Your task.
When you reach the line containing "ps = PS[:, 0:3, :]" in the data below, begin returning lines exactly as written, and stop once the line containing "c0=QX, w=XW, nch=2)" has been returned.
::: Data listing
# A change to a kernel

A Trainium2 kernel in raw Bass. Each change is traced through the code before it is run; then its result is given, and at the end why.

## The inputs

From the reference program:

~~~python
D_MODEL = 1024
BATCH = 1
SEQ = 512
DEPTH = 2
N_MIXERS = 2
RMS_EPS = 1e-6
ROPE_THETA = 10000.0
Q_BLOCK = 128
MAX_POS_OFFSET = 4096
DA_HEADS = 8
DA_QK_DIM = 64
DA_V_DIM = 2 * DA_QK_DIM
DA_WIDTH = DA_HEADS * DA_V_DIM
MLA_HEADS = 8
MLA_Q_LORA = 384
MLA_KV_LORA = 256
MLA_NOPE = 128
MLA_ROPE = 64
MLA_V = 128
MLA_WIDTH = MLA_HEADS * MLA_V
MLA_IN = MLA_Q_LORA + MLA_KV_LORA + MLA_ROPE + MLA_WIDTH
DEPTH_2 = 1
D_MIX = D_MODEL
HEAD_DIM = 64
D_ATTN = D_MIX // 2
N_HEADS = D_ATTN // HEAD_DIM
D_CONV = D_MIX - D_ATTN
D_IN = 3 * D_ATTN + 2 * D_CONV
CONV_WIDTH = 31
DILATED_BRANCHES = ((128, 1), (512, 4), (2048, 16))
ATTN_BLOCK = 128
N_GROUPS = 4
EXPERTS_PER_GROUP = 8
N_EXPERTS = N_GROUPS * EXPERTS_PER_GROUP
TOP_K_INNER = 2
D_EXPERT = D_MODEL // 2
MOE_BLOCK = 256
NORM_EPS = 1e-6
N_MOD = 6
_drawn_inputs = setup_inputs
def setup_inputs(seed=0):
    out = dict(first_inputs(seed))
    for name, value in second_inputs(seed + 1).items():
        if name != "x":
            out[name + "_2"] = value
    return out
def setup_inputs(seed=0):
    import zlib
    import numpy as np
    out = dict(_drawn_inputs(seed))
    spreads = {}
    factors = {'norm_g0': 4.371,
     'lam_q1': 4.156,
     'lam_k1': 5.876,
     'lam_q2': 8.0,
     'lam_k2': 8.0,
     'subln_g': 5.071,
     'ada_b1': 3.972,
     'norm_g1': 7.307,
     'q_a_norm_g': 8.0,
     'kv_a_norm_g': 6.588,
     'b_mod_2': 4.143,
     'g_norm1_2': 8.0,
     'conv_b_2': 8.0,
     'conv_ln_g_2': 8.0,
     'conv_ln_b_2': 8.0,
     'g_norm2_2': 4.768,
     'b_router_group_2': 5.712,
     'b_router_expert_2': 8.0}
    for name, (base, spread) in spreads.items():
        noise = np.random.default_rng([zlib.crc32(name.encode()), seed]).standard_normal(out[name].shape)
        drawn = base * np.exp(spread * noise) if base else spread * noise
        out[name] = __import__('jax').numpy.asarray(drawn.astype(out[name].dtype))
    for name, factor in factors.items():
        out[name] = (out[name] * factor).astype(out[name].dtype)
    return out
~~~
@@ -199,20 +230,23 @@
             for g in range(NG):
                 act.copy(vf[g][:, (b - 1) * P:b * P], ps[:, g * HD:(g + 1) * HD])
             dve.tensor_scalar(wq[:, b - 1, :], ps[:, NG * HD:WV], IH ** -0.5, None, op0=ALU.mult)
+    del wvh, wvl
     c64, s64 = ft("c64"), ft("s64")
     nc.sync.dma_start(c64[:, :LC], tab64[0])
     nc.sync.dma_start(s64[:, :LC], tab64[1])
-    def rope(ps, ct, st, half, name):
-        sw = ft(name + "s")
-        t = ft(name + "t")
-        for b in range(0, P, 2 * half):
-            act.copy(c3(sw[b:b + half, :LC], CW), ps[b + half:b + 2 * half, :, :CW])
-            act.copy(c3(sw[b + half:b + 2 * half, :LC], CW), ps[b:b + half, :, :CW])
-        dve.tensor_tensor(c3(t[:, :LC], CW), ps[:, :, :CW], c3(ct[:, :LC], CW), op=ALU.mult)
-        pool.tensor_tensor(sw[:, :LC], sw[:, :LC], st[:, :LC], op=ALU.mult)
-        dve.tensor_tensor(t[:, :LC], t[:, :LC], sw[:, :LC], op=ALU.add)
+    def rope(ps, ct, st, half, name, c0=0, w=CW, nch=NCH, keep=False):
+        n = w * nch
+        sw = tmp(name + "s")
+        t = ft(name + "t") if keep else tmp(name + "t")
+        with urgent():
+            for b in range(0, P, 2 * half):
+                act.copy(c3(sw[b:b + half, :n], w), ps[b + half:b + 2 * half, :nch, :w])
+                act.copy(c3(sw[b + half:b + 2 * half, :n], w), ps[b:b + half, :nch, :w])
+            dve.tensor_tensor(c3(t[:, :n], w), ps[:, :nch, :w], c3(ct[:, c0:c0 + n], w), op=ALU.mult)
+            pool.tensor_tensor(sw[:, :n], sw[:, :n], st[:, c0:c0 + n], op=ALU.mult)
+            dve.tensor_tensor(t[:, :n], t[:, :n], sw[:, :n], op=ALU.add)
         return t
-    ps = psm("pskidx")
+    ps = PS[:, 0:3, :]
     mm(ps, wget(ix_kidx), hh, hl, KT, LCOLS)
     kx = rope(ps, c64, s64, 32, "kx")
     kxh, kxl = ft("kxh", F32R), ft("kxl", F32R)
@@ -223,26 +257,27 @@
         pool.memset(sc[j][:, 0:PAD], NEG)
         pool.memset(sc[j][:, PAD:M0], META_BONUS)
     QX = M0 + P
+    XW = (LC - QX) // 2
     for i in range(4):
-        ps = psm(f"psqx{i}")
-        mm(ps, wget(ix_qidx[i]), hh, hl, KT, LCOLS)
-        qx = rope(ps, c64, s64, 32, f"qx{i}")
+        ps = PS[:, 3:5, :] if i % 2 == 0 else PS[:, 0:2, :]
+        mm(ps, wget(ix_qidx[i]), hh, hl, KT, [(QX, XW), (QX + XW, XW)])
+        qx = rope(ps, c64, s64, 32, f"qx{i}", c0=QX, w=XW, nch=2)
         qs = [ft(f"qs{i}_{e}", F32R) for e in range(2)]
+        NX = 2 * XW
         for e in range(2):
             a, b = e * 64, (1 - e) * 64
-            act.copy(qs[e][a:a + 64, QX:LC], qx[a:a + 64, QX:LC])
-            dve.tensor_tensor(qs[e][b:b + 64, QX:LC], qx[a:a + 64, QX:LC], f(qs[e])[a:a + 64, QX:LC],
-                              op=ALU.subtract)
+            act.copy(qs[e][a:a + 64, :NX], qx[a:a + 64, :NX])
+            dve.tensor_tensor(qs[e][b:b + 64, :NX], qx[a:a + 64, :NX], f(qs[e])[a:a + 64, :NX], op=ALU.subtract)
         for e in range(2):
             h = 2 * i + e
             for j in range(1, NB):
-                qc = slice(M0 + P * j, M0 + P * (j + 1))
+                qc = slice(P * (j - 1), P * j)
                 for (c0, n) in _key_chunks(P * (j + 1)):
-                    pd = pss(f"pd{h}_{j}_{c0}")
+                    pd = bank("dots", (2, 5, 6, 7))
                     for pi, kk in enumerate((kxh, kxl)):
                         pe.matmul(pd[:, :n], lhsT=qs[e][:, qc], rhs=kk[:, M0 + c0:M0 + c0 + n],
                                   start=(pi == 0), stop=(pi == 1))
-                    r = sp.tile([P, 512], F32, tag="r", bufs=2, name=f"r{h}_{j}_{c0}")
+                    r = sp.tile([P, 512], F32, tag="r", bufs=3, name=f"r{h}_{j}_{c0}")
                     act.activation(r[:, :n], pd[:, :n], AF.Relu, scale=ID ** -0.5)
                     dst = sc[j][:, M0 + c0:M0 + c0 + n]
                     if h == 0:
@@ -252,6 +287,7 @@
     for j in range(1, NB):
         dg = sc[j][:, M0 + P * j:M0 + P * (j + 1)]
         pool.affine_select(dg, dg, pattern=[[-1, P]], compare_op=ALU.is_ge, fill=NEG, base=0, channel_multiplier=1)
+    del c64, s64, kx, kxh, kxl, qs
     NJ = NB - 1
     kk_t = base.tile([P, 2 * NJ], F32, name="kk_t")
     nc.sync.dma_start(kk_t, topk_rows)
::::::
Solution below.
+    ps = PS[:, 0:3, :]
     mm(ps, wget(ix_kidx), hh, hl, KT, LCOLS)
     kx = rope(ps, c64, s64, 32, "kx")
     kxh, kxl = ft("kxh", F32R), ft("kxl", F32R)
@@ -223,26 +257,27 @@
         pool.memset(sc[j][:, 0:PAD], NEG)
         pool.memset(sc[j][:, PAD:M0], META_BONUS)
     QX = M0 + P
+    XW = (LC - QX) // 2
     for i in range(4):
-        ps = psm(f"psqx{i}")
-        mm(ps, wget(ix_qidx[i]), hh, hl, KT, LCOLS)
-        qx = rope(ps, c64, s64, 32, f"qx{i}")
+        ps = PS[:, 3:5, :] if i % 2 == 0 else PS[:, 0:2, :]
+        mm(ps, wget(ix_qidx[i]), hh, hl, KT, [(QX, XW), (QX + XW, XW)])
+        qx = rope(ps, c64, s64, 32, f"qx{i}", c0=QX, w=XW, nch=2)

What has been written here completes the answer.